§ WORK ORDER
Read the records beneath this task and copy every line that contains the string "matmuls".

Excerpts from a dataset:
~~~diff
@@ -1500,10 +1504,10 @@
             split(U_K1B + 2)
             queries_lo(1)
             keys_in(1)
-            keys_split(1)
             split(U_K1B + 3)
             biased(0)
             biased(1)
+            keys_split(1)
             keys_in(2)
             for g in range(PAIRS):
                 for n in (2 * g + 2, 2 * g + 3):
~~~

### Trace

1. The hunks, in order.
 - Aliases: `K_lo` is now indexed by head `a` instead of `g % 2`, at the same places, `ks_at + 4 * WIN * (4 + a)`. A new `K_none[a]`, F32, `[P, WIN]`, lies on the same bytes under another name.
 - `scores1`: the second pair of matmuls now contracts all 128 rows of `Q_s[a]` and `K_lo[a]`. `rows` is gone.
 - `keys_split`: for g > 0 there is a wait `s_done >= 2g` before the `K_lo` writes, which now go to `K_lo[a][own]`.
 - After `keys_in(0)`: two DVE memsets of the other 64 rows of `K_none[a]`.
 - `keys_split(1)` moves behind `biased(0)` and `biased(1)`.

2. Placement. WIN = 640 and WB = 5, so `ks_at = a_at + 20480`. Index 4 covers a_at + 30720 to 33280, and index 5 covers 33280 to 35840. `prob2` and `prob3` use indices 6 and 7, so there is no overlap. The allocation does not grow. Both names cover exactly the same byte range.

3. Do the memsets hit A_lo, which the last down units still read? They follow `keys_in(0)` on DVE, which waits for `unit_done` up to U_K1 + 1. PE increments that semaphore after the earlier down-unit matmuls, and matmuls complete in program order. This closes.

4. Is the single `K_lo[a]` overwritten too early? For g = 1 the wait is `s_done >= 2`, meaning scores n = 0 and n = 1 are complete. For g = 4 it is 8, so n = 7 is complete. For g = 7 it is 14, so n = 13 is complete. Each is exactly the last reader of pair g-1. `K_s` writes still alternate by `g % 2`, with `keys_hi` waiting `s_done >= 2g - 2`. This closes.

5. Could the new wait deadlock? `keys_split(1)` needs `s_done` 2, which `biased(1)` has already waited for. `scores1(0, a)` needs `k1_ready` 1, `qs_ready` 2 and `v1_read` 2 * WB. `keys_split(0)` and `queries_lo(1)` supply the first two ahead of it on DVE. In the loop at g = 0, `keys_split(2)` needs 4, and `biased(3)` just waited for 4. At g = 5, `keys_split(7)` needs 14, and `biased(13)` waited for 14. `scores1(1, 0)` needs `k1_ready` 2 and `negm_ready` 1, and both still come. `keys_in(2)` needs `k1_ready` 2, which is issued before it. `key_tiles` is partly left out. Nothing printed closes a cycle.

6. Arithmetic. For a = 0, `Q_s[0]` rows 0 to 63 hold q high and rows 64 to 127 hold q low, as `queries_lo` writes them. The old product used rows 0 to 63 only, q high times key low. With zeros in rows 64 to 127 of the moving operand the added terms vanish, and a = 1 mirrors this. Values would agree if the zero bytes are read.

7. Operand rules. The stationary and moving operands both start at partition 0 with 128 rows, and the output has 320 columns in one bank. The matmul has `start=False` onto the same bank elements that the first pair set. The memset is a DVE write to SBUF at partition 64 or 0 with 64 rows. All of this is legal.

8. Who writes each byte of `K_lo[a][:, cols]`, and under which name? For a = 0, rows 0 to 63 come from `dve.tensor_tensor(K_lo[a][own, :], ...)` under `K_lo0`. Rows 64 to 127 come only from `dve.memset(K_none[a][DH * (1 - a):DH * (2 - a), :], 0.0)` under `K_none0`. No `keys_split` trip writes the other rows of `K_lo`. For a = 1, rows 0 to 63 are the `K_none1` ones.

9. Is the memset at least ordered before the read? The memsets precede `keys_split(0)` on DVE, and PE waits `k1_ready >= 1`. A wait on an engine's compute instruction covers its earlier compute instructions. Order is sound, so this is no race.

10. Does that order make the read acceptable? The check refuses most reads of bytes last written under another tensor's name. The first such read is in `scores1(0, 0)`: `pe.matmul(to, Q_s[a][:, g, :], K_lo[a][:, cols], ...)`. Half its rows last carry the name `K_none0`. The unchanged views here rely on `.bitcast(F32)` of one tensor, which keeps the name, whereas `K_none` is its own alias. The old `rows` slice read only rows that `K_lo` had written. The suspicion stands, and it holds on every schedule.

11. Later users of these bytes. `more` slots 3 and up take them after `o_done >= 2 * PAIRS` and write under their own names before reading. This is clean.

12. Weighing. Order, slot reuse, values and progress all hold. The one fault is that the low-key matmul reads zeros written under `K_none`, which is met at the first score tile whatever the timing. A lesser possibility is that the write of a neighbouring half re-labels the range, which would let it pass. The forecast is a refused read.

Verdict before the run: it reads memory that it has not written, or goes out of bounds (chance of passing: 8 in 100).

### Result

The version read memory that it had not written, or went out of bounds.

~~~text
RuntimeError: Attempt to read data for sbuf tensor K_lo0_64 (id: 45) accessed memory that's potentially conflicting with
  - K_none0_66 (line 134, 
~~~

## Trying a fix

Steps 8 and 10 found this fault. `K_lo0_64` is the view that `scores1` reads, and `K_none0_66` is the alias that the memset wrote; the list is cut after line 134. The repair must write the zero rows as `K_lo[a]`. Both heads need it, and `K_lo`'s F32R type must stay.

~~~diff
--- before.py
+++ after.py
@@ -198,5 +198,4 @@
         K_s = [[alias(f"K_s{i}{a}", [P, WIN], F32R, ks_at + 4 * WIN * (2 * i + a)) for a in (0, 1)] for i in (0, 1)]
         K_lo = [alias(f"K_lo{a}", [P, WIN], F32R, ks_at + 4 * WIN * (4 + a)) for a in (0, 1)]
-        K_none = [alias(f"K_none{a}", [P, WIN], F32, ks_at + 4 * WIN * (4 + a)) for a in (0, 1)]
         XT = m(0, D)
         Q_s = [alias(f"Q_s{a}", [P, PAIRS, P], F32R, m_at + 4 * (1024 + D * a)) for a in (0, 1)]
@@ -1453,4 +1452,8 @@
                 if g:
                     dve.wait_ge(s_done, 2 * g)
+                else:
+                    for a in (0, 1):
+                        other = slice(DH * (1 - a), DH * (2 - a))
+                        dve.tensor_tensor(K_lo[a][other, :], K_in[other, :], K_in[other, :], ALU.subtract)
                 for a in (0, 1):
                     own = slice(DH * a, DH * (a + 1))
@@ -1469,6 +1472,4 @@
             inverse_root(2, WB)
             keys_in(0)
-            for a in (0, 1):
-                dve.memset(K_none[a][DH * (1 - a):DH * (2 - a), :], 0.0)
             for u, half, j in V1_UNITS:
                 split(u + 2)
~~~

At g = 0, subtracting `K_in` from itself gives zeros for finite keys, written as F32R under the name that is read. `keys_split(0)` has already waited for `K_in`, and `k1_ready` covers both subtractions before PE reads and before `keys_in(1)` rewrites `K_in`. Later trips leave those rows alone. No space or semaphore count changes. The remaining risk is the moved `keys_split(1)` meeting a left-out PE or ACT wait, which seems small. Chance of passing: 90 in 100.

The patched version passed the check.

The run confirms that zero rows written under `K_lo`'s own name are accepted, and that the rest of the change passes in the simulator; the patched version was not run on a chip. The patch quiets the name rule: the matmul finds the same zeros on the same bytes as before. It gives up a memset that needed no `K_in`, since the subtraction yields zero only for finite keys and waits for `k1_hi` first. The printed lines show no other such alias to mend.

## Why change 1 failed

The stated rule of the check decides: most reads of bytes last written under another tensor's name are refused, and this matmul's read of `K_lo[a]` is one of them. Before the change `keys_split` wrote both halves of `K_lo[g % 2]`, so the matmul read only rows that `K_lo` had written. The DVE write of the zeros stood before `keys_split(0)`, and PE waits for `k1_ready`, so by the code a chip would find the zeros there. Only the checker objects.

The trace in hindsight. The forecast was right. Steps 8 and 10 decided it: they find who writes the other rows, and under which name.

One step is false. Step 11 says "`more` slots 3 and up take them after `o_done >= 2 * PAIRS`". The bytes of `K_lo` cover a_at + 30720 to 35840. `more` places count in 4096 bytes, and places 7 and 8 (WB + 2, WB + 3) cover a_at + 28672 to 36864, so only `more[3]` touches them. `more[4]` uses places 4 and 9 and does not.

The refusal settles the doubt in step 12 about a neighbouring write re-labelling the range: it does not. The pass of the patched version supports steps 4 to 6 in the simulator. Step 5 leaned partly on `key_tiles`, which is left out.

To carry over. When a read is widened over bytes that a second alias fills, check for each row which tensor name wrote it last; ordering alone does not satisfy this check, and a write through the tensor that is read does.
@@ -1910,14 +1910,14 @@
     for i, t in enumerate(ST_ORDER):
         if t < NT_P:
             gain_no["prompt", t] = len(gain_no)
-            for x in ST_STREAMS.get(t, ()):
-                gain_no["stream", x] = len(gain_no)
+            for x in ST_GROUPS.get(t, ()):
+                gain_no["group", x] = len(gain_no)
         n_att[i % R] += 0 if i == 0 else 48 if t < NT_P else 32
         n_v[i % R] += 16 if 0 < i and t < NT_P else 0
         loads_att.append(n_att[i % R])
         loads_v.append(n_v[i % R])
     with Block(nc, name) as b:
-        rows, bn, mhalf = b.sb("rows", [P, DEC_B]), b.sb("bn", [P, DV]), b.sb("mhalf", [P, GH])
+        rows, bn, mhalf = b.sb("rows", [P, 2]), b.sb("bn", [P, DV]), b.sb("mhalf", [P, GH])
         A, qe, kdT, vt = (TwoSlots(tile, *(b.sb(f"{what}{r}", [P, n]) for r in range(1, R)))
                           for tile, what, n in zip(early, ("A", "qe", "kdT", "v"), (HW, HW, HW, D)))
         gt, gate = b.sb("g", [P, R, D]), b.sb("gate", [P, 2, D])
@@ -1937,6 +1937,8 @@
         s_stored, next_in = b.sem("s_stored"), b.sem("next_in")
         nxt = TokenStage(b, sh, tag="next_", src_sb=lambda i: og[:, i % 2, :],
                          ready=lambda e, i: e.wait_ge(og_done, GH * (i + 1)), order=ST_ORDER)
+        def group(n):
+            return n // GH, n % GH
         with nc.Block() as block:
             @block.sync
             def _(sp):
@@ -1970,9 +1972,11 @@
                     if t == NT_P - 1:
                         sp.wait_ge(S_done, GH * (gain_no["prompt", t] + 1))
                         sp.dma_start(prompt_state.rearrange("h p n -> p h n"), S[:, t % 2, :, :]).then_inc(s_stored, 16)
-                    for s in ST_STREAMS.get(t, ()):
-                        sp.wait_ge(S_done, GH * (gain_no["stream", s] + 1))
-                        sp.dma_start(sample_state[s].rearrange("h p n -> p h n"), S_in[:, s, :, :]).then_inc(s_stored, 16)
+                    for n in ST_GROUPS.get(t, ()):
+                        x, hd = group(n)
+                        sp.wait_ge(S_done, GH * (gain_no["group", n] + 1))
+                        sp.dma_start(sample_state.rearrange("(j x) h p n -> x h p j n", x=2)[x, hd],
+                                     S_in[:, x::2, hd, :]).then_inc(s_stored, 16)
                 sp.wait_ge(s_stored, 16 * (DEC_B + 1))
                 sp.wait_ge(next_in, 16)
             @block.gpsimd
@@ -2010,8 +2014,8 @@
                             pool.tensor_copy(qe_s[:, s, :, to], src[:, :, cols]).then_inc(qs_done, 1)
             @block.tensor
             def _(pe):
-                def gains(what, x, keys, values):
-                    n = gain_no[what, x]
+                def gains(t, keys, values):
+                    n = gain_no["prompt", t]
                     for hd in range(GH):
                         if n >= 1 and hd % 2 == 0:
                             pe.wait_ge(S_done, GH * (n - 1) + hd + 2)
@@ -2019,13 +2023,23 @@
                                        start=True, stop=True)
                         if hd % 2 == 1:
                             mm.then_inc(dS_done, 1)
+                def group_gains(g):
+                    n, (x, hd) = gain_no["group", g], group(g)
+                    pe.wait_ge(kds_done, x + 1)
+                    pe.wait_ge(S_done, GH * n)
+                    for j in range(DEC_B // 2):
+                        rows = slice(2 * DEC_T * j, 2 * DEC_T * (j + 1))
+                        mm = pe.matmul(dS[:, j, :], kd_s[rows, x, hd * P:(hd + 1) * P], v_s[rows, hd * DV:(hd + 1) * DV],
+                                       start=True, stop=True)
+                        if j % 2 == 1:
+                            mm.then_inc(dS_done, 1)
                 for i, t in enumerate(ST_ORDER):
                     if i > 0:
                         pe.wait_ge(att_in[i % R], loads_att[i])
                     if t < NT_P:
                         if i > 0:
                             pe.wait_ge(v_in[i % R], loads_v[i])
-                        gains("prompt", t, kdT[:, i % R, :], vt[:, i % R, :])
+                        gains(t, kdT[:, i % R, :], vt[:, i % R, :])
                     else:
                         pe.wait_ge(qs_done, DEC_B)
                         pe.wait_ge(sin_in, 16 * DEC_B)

§ EXERCISE OUTPUT
 - `scores1`: the second pair of matmuls now contracts all 128 rows of `Q_s[a]` and `K_lo[a]`. `rows` is gone.
3. Do the memsets hit A_lo, which the last down units still read? They follow `keys_in(0)` on DVE, which waits for `unit_done` up to U_K1 + 1. PE increments that semaphore after the earlier down-unit matmuls, and matmuls complete in program order. This closes.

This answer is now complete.